### TASK DESCRIPTION
In the material below, the required lines run from the one containing "PsumBankConflict: PSUM bank" through the one containing "Prior Instruction I-9235". Copy those lines exactly, ends included, and nothing else.

### RECORDS SUPPLIED
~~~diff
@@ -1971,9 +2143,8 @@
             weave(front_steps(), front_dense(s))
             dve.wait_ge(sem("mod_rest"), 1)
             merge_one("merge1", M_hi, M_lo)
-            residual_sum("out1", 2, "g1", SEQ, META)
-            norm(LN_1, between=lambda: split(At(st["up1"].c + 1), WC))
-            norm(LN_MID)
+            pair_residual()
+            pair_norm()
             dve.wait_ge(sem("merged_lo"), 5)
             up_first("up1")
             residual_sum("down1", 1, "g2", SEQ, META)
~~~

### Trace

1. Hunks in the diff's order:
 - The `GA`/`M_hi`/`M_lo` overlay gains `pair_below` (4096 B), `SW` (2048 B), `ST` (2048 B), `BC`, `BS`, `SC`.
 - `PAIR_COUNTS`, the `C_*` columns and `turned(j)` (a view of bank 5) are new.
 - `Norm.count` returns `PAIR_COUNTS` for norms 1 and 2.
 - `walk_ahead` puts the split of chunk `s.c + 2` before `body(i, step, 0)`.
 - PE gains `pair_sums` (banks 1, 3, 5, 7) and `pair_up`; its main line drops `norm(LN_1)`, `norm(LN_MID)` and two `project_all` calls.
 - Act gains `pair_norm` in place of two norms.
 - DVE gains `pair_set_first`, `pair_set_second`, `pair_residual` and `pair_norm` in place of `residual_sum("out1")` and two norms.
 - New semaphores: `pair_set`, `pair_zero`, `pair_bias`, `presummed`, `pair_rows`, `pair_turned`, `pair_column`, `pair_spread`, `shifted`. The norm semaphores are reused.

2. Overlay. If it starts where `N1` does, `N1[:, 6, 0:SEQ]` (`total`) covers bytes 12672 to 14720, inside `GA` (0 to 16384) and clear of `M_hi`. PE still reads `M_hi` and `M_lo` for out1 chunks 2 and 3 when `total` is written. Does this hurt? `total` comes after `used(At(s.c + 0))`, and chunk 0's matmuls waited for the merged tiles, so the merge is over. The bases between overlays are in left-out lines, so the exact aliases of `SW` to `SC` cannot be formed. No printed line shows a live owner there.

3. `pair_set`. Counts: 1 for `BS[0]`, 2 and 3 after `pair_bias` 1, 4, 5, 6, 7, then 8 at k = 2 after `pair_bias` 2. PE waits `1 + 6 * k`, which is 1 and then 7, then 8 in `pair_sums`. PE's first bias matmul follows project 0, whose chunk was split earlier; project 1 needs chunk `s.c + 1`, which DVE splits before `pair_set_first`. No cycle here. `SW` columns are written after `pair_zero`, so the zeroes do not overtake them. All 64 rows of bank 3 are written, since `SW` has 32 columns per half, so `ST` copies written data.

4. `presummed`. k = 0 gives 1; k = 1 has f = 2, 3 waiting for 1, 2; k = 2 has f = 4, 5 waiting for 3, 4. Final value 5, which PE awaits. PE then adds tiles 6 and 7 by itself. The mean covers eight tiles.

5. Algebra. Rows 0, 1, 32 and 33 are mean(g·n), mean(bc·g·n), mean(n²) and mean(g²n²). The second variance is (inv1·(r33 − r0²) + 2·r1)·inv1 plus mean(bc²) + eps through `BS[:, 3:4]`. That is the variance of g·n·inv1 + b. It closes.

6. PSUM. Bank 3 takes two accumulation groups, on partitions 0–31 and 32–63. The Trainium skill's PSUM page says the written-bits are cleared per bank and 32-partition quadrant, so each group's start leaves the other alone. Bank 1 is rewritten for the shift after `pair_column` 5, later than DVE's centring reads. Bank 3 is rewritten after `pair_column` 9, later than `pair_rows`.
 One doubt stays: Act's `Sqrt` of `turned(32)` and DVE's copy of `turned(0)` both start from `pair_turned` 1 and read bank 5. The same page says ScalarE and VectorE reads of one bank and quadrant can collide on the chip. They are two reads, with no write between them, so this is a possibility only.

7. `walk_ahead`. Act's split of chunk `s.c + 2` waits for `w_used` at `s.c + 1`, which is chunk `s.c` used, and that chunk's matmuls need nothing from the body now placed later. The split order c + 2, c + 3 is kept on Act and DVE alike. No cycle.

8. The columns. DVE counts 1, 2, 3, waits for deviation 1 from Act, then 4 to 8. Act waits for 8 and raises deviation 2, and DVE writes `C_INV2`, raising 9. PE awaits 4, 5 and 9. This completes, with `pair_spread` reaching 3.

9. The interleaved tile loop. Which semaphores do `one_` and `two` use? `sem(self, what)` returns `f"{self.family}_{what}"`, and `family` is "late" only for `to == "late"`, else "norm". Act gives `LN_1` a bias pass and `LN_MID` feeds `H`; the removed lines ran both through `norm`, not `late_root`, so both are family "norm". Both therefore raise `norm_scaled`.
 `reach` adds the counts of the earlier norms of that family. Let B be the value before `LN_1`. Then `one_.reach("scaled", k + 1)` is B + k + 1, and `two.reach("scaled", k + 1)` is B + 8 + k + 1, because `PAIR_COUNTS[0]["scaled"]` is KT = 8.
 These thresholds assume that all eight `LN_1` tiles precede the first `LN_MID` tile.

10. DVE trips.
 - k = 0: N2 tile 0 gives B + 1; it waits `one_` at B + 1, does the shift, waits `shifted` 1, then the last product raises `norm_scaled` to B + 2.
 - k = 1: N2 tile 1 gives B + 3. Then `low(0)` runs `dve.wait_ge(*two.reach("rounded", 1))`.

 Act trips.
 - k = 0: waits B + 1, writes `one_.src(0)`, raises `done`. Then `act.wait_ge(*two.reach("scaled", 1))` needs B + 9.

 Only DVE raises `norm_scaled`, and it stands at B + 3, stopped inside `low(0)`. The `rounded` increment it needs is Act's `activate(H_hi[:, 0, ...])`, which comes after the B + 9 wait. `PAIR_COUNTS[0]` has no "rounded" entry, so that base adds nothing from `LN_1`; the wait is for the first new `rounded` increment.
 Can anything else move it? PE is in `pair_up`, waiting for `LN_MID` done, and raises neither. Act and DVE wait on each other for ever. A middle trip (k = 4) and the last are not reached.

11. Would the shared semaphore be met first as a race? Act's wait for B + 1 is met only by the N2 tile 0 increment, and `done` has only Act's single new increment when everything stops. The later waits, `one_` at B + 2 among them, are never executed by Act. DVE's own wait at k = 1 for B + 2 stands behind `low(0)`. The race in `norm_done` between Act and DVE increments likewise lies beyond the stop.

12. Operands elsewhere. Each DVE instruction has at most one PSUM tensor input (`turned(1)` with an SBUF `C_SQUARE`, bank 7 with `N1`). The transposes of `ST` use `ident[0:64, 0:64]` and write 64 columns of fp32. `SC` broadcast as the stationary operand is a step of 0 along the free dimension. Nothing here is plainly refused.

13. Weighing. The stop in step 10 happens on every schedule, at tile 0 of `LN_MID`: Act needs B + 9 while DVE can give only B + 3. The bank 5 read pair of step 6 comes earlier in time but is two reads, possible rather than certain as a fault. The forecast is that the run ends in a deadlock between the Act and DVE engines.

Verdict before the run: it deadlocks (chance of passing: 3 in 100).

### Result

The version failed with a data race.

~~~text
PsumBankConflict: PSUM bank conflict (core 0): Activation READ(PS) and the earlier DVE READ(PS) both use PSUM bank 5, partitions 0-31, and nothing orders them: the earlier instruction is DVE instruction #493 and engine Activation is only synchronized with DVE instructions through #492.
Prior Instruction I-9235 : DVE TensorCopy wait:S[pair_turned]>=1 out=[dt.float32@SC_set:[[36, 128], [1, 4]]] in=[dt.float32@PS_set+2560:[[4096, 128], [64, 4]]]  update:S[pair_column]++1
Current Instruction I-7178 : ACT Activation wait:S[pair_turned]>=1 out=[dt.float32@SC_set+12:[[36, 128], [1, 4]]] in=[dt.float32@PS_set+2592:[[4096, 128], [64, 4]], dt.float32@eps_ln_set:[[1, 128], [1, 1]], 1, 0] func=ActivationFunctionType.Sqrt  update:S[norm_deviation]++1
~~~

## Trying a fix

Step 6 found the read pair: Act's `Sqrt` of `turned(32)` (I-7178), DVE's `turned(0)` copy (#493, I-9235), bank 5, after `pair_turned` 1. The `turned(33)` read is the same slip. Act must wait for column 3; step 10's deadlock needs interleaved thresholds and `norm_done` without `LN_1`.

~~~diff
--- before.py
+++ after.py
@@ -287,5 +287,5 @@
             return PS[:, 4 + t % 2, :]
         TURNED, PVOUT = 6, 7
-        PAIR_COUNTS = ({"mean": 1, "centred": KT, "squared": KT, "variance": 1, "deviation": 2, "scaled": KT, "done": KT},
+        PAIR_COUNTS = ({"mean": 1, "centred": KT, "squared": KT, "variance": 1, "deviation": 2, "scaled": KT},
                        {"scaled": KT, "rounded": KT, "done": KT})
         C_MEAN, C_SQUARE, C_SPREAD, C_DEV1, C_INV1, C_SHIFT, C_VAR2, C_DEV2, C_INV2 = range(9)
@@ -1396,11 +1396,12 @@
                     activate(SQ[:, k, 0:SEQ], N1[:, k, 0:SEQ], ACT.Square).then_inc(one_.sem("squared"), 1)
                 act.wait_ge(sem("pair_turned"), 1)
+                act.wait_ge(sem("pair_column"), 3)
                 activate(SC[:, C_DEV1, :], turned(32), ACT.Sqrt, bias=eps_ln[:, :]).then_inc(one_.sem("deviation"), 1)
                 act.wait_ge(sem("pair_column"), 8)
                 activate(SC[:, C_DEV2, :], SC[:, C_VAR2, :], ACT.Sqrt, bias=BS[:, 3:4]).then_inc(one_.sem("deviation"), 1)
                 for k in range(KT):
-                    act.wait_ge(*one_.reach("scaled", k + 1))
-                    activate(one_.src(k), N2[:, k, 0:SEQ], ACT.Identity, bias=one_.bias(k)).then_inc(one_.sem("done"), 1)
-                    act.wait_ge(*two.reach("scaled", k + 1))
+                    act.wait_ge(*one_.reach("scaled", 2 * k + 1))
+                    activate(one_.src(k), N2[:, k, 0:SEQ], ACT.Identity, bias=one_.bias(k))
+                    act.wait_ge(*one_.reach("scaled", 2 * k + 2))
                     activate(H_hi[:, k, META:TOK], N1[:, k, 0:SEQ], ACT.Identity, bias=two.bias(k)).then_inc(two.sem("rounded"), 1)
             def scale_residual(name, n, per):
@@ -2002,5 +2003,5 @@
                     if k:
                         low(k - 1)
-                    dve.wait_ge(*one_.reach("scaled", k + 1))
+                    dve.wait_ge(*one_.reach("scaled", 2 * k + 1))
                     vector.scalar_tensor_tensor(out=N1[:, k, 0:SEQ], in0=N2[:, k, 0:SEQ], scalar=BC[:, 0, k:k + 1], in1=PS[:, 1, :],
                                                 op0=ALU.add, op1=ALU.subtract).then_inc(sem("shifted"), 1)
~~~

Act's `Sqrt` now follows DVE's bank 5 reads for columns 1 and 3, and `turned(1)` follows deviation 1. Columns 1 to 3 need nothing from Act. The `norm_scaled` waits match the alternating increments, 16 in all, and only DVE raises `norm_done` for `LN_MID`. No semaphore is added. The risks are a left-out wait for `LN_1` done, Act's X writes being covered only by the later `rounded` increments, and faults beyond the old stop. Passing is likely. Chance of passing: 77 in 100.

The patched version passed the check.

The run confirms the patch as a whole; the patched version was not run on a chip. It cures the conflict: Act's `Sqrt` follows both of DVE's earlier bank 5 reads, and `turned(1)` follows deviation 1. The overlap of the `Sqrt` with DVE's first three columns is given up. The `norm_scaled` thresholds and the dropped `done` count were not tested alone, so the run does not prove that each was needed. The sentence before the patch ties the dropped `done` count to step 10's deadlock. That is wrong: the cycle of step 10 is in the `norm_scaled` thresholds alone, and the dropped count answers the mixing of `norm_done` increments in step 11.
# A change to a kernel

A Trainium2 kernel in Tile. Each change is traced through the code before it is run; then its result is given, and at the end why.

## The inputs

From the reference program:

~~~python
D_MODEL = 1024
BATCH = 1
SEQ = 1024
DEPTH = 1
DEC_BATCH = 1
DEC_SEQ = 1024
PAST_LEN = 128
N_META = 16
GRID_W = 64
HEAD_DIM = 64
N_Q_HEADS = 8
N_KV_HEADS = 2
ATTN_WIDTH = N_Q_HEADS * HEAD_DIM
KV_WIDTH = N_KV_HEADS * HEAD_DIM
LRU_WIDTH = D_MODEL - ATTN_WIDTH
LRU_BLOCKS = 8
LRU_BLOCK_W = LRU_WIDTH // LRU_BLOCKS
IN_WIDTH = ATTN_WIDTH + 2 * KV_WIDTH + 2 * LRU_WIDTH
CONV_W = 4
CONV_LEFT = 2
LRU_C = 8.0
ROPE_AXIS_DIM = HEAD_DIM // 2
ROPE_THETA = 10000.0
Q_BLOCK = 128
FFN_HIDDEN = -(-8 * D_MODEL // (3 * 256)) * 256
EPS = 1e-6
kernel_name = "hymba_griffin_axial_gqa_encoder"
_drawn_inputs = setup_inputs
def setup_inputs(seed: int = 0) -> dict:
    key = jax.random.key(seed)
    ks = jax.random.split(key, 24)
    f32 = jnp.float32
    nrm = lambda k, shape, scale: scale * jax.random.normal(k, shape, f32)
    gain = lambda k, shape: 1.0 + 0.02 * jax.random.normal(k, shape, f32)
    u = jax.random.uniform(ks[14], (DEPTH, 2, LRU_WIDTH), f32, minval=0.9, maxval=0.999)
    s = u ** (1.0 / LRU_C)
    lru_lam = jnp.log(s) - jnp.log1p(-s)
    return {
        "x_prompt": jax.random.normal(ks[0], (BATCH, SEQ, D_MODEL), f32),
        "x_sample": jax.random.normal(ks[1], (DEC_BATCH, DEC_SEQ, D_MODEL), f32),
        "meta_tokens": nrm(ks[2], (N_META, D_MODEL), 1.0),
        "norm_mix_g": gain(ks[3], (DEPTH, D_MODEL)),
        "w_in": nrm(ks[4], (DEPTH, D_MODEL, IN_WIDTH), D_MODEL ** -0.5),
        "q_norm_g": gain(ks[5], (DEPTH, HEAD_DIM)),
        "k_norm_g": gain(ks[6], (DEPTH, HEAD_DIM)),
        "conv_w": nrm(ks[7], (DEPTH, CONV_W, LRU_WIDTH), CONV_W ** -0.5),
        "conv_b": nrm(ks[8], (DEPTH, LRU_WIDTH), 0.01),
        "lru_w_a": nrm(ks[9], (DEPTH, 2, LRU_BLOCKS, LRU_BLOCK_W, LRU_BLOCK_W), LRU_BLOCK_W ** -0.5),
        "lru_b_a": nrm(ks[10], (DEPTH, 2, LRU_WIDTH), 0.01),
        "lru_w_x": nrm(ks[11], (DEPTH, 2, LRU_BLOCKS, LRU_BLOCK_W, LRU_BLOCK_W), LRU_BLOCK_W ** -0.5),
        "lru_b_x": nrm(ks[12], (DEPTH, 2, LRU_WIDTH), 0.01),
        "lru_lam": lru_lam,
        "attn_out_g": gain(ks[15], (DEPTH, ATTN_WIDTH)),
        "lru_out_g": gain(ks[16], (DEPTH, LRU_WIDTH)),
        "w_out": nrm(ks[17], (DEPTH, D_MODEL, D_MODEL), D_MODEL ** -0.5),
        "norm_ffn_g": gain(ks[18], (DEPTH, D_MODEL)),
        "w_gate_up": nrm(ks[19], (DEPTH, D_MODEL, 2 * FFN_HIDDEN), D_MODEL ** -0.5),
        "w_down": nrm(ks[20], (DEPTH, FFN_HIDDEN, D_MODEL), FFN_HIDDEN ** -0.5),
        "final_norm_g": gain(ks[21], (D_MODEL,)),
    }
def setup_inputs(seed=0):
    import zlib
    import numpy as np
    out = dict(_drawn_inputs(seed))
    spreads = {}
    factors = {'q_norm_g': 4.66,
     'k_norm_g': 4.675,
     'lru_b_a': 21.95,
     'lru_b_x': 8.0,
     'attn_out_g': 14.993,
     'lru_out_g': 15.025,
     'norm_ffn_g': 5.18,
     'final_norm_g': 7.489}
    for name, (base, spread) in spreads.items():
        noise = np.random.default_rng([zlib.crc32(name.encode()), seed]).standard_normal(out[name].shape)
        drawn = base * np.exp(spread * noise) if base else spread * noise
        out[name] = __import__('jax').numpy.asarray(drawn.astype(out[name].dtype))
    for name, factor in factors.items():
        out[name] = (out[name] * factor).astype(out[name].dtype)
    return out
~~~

### REPLY
PsumBankConflict: PSUM bank conflict (core 0): Activation READ(PS) and the earlier DVE READ(PS) both use PSUM bank 5, partitions 0-31, and nothing orders them: the earlier instruction is DVE instruction #493 and engine Activation is only synchronized with DVE instructions through #492.
Prior Instruction I-9235 : DVE TensorCopy wait:S[pair_turned]>=1 out=[dt.float32@SC_set:[[36, 128], [1, 4]]] in=[dt.float32@PS_set+2560:[[4096, 128], [64, 4]]]  update:S[pair_column]++1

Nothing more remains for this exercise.